[Stored records]

────

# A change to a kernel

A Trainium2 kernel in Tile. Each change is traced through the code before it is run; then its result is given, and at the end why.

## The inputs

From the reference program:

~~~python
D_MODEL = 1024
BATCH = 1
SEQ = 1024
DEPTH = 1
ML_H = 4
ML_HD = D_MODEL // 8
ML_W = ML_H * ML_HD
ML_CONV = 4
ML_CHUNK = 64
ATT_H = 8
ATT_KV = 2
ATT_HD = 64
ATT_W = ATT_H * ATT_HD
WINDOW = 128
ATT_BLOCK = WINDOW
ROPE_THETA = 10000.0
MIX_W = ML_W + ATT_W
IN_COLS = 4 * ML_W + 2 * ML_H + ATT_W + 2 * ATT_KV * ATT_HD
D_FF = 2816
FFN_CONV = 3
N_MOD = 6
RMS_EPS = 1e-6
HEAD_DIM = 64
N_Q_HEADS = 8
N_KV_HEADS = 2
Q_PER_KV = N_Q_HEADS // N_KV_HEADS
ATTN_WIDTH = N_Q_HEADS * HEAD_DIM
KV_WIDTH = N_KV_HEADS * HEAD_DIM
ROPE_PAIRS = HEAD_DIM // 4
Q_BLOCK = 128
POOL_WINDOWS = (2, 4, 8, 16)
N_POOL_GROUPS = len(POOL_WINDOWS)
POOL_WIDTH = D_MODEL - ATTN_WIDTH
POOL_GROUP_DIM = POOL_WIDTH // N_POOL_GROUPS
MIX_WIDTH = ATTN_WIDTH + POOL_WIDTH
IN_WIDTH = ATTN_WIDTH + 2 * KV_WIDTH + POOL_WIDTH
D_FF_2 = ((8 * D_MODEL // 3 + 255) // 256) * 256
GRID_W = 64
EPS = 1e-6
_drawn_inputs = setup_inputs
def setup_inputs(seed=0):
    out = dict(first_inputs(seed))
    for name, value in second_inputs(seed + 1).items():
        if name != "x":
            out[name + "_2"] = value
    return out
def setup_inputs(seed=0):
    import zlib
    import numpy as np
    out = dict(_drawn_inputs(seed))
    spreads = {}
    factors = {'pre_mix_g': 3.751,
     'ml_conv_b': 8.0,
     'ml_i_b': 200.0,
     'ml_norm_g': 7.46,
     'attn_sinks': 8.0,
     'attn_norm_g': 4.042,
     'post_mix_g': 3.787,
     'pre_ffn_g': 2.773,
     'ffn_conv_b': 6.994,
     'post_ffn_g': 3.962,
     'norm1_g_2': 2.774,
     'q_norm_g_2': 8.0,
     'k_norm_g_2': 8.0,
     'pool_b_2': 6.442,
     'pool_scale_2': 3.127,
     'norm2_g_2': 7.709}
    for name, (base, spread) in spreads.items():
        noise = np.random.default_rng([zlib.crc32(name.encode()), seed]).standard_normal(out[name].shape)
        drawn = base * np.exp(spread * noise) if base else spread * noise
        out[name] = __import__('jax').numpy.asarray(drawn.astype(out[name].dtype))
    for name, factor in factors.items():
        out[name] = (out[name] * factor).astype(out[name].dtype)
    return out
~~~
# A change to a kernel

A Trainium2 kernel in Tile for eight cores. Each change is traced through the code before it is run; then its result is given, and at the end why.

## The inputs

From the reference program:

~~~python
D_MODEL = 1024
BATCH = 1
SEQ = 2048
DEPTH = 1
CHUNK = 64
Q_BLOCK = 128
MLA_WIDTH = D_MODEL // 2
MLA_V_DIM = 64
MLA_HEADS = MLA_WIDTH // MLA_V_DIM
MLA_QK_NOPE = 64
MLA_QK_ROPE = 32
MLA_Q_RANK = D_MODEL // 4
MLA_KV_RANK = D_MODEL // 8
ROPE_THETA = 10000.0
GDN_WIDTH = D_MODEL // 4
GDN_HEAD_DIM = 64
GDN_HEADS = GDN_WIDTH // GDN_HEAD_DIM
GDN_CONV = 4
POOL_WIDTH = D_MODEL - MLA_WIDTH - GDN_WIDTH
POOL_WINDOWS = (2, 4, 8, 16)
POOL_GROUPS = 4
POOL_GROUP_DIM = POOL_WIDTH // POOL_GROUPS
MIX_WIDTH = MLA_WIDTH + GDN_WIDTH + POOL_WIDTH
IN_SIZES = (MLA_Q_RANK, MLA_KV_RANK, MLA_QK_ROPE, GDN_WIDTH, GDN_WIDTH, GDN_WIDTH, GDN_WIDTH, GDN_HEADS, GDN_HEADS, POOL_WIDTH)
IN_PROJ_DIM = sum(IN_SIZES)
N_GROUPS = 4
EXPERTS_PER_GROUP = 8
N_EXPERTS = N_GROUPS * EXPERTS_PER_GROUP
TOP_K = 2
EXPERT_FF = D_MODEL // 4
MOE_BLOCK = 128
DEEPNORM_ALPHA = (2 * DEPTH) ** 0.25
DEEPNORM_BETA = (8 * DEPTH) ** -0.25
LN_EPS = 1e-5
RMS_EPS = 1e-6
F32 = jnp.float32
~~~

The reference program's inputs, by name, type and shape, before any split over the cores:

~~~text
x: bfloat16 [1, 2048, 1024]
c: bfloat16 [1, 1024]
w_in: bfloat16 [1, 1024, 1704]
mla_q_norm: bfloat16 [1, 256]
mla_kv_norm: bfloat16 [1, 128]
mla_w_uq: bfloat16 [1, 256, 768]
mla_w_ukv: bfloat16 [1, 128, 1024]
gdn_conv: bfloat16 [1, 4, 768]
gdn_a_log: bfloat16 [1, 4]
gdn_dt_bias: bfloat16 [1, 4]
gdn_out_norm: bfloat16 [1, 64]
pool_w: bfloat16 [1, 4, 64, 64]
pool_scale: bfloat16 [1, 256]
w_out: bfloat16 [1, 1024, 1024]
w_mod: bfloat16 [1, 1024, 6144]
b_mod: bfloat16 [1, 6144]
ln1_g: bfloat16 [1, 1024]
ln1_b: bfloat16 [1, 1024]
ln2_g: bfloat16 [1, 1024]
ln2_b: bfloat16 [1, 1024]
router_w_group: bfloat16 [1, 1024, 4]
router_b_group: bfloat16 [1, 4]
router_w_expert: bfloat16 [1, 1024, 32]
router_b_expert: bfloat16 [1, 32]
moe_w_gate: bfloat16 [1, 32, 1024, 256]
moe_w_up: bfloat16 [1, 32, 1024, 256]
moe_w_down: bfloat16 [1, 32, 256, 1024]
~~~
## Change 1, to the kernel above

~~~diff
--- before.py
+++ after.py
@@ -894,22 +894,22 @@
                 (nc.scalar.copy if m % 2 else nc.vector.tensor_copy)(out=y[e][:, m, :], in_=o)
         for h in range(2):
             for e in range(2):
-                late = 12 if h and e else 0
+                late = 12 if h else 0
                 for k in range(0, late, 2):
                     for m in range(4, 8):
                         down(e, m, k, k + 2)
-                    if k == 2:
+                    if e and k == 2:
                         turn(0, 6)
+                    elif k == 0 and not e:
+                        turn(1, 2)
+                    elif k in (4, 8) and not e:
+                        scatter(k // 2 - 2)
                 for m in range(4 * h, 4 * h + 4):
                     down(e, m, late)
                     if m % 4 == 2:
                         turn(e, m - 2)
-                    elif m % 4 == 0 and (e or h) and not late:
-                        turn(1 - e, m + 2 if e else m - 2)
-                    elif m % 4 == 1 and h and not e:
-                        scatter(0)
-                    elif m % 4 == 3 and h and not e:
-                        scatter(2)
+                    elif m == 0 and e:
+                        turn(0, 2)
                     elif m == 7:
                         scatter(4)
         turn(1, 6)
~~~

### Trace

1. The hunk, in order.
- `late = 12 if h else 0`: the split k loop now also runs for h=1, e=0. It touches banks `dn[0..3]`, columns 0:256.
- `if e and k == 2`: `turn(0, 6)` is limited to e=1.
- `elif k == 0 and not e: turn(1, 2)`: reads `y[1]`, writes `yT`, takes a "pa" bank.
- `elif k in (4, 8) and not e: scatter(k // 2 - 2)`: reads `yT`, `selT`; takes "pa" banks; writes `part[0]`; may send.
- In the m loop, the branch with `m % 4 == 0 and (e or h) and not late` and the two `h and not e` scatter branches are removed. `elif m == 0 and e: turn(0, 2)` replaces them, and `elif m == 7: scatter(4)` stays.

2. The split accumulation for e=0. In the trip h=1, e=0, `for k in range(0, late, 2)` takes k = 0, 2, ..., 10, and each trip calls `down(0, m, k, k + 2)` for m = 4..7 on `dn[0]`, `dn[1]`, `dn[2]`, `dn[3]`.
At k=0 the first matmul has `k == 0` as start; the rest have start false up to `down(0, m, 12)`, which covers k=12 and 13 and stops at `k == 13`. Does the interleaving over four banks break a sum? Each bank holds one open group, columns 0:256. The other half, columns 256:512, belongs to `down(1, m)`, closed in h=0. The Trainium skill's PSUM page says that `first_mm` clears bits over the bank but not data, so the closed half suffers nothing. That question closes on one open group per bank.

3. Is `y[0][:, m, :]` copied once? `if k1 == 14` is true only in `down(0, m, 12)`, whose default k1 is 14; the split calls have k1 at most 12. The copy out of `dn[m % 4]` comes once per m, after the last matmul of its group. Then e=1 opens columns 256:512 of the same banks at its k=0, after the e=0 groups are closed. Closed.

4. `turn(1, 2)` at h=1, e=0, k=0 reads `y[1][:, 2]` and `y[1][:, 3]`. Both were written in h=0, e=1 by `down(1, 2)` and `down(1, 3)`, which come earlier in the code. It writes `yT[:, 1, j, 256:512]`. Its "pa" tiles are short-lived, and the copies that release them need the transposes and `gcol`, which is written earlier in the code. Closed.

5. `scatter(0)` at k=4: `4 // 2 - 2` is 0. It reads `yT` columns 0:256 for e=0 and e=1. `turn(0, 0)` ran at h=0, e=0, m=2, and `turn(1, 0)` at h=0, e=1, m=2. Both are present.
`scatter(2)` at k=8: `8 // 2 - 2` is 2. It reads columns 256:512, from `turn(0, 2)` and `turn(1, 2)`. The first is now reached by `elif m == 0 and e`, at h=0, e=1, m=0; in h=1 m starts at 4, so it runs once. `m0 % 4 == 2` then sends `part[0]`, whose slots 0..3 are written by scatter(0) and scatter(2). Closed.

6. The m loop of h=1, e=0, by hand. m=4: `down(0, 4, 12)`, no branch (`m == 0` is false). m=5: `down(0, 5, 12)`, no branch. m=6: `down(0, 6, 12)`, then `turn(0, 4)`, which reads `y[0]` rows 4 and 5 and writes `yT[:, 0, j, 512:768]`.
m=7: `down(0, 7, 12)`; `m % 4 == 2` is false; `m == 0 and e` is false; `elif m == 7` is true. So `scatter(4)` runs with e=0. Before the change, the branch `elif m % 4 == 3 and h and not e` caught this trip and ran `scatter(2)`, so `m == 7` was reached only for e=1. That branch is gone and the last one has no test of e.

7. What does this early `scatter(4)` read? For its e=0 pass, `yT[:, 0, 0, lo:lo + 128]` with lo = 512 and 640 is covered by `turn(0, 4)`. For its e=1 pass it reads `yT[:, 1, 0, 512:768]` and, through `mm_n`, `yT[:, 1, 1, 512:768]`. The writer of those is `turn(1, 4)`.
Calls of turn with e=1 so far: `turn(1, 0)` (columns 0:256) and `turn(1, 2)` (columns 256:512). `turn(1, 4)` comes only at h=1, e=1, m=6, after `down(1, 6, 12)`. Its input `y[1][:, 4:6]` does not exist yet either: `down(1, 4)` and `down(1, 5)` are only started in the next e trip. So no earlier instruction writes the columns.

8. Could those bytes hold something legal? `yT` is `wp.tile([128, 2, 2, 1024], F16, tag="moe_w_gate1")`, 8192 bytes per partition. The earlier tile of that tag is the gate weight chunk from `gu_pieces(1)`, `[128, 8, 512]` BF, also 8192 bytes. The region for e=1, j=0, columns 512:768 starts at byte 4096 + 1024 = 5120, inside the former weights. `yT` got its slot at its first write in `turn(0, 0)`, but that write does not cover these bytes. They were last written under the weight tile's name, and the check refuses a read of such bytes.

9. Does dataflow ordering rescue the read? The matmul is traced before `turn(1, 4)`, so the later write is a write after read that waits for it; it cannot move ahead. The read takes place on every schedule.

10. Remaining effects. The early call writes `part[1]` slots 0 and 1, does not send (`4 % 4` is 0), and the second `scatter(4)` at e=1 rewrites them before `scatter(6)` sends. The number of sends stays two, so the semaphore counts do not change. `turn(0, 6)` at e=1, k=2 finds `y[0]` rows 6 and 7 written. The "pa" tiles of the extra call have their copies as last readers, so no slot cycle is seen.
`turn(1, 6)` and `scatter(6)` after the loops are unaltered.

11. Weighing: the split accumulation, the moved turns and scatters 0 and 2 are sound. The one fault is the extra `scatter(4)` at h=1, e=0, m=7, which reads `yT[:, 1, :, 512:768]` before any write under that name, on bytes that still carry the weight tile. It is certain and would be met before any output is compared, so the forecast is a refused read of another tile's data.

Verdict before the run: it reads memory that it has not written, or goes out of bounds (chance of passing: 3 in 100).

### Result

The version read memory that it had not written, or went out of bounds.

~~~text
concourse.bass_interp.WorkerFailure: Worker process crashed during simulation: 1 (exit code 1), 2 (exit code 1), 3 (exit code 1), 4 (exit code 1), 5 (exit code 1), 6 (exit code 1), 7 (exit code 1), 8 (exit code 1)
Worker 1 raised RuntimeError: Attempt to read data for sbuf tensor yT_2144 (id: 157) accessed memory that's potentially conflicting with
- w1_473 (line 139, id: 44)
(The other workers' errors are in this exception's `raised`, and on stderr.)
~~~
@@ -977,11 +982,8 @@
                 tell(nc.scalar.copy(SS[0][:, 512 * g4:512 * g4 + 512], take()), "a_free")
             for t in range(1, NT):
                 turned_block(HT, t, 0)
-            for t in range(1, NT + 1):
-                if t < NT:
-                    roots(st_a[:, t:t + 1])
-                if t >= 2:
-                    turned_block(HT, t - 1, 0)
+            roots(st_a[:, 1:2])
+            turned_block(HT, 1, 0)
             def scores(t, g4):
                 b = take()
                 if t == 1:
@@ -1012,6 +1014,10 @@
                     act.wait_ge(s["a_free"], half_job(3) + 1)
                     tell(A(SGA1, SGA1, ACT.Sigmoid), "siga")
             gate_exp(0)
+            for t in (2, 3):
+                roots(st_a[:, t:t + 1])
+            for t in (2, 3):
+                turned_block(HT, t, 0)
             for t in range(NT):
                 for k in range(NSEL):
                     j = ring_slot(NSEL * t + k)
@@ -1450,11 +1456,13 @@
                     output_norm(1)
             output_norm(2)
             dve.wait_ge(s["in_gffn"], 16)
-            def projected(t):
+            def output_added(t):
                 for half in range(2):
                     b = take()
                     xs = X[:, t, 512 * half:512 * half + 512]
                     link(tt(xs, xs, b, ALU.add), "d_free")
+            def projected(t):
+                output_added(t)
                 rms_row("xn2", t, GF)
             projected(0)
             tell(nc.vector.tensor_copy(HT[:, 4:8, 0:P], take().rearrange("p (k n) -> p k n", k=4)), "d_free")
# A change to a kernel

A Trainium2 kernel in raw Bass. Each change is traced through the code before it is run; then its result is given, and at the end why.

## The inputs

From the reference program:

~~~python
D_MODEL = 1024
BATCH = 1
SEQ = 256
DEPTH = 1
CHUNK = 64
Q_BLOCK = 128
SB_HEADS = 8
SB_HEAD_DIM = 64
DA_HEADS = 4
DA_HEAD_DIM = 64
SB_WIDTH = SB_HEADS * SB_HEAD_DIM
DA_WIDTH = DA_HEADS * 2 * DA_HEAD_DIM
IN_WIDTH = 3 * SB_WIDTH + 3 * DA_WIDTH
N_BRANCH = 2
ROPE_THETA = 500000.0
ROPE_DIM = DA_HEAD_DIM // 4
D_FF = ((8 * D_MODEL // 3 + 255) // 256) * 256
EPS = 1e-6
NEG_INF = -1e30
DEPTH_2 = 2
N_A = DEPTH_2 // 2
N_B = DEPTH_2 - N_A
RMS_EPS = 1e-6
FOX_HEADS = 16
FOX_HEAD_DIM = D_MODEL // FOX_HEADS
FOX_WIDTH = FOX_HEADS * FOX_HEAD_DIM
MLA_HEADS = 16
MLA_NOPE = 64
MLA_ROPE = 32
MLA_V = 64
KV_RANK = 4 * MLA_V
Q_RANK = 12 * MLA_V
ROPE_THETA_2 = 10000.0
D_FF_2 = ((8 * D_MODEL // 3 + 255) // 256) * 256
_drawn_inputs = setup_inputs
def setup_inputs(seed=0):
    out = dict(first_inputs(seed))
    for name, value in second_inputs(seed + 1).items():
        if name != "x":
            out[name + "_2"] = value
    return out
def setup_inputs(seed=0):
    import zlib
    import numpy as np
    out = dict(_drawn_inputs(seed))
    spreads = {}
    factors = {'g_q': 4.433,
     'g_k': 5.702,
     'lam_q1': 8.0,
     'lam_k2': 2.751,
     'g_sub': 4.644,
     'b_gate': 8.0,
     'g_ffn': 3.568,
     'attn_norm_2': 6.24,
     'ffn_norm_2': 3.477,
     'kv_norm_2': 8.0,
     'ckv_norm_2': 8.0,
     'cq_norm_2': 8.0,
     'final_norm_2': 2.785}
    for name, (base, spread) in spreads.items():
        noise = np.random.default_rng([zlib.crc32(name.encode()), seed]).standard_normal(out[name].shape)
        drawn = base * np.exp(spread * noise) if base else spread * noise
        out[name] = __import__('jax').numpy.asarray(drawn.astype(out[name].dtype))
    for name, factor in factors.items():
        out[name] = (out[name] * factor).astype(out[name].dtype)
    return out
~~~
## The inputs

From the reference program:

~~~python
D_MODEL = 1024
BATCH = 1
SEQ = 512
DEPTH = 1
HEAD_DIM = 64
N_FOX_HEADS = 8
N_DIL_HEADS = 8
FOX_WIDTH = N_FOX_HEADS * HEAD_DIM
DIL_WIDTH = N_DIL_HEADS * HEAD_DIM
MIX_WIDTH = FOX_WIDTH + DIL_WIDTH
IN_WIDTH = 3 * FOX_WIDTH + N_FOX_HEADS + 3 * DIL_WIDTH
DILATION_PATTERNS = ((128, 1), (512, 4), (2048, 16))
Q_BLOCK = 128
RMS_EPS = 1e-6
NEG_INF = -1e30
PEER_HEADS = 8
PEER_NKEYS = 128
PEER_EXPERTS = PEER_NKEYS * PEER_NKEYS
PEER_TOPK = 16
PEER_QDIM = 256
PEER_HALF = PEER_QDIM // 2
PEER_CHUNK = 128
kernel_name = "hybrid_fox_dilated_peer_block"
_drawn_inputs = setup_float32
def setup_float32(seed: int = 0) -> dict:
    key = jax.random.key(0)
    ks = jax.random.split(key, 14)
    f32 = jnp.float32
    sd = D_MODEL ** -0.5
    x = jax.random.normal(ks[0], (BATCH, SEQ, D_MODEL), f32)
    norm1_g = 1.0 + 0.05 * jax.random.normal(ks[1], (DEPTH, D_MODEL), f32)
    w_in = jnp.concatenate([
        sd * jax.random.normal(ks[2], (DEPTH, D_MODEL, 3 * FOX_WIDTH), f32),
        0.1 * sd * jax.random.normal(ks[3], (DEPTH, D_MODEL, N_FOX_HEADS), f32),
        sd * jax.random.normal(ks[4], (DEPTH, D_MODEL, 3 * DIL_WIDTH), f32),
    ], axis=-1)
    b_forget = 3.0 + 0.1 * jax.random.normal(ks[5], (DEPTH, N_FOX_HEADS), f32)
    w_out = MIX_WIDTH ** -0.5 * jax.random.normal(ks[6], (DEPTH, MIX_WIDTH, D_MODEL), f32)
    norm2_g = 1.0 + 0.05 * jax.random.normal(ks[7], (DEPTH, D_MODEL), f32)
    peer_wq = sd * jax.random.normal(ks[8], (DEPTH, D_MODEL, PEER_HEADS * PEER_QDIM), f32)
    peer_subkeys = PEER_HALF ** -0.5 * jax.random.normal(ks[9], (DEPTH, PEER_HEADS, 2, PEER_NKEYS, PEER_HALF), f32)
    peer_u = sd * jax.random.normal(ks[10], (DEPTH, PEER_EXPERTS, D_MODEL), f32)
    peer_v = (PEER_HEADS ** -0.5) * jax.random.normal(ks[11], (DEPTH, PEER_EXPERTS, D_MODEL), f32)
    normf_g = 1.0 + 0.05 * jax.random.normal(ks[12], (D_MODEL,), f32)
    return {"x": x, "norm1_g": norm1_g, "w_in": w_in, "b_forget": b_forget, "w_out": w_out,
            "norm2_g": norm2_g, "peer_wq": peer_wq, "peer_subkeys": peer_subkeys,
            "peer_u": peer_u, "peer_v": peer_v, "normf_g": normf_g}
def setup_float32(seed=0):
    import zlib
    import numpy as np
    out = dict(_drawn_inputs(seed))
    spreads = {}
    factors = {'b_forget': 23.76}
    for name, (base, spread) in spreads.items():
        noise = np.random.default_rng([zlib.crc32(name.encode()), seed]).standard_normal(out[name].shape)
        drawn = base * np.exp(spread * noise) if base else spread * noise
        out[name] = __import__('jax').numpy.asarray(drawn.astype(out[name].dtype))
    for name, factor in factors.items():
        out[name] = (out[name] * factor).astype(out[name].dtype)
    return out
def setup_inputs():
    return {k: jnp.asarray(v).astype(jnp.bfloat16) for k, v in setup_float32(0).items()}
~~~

────

* [Problem to solve]:
Work out the number of lines in the records that contain the string "only". Nothing but that number should be sent back.

* [Solution for this exercise]:
3